» Exercise goal: Select and copy out every line in the records containing "dropped".

» Information shown:
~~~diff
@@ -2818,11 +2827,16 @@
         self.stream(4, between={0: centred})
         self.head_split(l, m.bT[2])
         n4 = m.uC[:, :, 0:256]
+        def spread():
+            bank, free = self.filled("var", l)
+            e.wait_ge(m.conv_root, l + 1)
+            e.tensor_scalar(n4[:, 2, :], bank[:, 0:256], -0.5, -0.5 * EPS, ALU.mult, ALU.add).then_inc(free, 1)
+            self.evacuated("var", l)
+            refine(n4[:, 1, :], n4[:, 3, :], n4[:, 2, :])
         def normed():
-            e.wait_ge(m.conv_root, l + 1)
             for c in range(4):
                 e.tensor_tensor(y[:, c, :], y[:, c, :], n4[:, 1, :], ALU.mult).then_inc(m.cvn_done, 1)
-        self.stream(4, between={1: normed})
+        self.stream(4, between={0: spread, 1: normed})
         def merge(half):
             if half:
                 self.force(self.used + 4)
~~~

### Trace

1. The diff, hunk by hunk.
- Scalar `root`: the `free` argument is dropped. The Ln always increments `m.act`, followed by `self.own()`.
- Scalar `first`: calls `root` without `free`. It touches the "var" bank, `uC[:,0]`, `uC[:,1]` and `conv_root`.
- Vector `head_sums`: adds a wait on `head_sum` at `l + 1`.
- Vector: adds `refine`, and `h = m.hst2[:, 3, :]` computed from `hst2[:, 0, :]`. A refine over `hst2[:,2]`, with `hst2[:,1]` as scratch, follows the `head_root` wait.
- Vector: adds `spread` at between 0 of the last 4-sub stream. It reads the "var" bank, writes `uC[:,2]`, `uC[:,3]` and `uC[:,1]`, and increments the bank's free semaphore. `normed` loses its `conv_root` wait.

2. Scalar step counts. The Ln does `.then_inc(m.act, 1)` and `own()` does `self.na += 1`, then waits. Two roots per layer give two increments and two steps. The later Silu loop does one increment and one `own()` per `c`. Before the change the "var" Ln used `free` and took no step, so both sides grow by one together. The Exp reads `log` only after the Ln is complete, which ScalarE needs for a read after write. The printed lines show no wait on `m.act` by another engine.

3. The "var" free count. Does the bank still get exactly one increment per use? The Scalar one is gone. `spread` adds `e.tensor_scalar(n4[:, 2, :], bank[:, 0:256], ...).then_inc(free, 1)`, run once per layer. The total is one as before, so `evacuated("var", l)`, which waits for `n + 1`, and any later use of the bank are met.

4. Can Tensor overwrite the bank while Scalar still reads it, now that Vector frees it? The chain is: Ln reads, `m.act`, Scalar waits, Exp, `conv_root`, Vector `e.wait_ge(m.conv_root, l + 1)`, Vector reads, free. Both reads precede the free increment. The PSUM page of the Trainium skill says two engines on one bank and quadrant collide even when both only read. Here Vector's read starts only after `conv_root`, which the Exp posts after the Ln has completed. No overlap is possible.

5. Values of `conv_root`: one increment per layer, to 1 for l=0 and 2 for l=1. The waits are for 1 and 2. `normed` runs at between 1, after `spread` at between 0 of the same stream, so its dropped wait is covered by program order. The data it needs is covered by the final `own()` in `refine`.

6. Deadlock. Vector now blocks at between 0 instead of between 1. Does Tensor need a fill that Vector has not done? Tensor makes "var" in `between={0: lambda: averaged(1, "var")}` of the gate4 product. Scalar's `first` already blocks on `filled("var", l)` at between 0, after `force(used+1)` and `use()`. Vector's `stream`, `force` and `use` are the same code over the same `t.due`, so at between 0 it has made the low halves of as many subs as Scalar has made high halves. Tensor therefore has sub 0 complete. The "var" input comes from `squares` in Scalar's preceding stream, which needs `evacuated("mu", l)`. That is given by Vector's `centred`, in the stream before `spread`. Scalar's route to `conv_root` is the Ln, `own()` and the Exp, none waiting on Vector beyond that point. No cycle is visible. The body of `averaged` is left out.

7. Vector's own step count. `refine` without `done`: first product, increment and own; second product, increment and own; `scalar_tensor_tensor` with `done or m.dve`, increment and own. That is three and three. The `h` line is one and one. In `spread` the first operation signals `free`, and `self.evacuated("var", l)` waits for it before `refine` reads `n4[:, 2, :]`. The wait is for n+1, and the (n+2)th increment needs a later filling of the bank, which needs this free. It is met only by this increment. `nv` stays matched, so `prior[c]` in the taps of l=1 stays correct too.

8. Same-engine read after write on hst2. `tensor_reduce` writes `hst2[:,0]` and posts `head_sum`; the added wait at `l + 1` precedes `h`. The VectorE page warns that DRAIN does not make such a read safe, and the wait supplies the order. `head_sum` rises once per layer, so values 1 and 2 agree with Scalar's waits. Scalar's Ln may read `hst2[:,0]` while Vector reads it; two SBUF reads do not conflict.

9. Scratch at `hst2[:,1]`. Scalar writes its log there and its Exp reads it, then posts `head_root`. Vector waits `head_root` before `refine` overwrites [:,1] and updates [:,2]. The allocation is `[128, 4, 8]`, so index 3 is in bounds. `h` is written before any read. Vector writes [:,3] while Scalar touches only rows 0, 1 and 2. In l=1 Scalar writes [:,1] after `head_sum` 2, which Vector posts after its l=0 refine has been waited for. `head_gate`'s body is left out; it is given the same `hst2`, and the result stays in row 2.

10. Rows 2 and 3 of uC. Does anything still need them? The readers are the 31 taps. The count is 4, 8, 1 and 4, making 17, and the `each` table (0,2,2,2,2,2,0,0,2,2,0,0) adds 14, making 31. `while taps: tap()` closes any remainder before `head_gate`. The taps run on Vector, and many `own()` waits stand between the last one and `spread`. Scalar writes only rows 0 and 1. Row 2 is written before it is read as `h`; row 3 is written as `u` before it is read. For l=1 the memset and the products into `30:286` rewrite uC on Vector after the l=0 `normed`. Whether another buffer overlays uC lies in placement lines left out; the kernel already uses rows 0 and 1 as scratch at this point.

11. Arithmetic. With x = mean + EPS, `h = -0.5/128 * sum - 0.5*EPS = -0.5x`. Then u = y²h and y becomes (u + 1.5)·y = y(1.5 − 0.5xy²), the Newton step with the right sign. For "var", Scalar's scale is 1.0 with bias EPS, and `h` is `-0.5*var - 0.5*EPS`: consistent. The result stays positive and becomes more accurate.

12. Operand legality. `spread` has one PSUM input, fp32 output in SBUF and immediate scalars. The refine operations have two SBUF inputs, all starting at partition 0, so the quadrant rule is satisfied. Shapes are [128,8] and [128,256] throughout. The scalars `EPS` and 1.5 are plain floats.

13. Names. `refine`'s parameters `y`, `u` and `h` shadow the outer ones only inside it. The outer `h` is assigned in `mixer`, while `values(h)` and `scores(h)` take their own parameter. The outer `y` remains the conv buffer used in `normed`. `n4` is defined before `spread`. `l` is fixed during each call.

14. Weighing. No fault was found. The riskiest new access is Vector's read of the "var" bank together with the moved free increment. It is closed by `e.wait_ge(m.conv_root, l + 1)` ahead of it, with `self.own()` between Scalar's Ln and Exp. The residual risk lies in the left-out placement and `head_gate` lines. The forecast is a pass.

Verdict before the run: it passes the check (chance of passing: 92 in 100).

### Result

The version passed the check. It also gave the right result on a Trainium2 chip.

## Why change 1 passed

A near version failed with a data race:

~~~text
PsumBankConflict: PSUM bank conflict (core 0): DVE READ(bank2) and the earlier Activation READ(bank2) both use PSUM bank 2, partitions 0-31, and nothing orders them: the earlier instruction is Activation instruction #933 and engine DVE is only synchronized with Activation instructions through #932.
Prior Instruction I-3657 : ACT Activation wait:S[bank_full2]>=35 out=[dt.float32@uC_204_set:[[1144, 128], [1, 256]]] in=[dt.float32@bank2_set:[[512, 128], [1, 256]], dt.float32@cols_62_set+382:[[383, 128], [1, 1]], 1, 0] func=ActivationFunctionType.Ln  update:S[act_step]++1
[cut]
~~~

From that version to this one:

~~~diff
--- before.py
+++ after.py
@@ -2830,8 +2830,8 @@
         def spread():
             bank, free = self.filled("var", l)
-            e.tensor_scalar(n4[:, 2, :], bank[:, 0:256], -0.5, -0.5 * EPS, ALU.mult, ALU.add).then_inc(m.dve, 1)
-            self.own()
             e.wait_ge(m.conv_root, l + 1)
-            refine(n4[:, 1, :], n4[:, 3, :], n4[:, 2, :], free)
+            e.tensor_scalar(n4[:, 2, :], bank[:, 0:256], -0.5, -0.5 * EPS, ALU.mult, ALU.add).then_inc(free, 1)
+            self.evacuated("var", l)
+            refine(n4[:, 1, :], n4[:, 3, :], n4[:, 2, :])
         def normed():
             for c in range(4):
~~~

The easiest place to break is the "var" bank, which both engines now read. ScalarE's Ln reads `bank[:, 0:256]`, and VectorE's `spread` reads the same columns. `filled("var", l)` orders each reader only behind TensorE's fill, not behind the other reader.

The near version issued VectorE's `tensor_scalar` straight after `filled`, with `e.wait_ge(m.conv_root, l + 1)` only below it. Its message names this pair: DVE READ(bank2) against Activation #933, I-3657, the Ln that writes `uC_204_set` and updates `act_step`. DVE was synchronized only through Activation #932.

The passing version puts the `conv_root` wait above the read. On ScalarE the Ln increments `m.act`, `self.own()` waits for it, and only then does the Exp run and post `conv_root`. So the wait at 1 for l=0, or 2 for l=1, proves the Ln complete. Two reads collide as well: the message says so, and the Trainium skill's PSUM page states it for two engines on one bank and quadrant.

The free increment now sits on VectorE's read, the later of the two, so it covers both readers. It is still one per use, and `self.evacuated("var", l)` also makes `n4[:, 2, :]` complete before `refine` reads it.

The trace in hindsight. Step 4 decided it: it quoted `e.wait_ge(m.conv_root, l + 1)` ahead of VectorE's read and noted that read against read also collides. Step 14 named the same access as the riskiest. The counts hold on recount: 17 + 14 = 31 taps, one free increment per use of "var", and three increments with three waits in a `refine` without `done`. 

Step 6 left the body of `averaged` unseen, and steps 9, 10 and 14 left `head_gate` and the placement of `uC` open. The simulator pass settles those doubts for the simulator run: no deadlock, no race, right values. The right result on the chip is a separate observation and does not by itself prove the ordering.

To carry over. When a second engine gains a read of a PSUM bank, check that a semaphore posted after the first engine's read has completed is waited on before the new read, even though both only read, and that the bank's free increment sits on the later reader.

» Solution for this problem:
- Scalar `root`: the `free` argument is dropped. The Ln always increments `m.act`, followed by `self.own()`.
5. Values of `conv_root`: one increment per layer, to 1 for l=0 and 2 for l=1. The waits are for 1 and 2. `normed` runs at between 1, after `spread` at between 0 of the same stream, so its dropped wait is covered by program order. The data it needs is covered by the final `own()` in `refine`.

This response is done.